● **Aim of the exercise**: What lines of the listing below contain the word "else"? Copy each of them out.
_____
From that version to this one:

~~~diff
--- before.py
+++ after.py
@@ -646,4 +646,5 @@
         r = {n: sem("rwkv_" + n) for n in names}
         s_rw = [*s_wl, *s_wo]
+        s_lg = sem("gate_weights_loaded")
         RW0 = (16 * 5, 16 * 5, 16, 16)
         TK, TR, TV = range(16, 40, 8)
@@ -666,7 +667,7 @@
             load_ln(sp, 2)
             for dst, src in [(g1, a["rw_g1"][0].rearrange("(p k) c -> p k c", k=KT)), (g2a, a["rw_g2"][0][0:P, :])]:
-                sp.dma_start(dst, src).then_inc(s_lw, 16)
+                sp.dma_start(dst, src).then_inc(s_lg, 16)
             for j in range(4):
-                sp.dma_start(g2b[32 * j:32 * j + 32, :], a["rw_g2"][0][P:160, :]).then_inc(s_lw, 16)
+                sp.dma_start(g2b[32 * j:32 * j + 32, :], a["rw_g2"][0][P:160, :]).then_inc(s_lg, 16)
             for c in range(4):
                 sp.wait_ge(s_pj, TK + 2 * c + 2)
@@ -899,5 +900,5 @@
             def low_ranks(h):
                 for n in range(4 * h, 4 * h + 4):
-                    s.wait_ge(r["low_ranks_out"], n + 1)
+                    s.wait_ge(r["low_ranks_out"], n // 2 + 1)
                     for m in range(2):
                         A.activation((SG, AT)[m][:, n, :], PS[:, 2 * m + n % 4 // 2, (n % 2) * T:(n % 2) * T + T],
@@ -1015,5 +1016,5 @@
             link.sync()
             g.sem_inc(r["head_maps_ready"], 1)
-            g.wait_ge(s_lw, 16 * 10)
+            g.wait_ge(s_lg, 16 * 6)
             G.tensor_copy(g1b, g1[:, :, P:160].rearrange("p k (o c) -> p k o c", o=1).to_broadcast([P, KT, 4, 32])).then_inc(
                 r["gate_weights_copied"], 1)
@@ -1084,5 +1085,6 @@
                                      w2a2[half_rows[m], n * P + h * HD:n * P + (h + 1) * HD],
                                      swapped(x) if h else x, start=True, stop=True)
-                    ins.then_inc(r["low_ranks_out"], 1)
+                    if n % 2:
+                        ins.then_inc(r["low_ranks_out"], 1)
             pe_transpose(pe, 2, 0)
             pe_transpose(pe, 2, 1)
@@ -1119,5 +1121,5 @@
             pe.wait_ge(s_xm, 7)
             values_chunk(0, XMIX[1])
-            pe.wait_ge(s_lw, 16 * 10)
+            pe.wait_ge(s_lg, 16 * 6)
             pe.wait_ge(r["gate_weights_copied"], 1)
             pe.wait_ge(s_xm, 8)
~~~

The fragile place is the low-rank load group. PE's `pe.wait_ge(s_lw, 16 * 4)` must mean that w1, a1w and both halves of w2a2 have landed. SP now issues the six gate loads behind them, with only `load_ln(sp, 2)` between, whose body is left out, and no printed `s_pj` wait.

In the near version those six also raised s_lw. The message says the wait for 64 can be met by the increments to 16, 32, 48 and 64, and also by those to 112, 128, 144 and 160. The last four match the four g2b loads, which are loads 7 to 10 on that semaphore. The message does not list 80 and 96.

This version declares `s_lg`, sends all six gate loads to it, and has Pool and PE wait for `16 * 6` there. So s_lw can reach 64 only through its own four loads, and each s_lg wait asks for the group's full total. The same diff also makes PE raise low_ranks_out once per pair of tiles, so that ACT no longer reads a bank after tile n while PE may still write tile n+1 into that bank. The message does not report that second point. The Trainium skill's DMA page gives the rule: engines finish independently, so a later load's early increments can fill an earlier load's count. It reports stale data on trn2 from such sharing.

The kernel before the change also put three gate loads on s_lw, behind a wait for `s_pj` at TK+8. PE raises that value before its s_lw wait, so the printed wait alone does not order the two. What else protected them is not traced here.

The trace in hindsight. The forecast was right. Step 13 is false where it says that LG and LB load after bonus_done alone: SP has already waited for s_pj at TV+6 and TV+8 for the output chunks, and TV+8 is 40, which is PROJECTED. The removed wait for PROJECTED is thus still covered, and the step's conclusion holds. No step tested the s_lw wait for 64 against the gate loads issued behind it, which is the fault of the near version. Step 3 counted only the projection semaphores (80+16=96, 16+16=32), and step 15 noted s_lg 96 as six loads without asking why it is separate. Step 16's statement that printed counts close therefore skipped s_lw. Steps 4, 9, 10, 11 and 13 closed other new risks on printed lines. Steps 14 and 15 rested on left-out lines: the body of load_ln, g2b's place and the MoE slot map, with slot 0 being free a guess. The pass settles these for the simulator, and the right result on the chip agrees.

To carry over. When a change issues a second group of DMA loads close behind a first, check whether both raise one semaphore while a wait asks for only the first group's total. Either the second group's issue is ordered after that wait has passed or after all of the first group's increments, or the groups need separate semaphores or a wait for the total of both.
_____
● **Your solution**:
                                      swapped(x) if h else x, start=True, stop=True)
The kernel before the change also put three gate loads on s_lw, behind a wait for `s_pj` at TK+8. PE raises that value before its s_lw wait, so the printed wait alone does not order the two. What else protected them is not traced here.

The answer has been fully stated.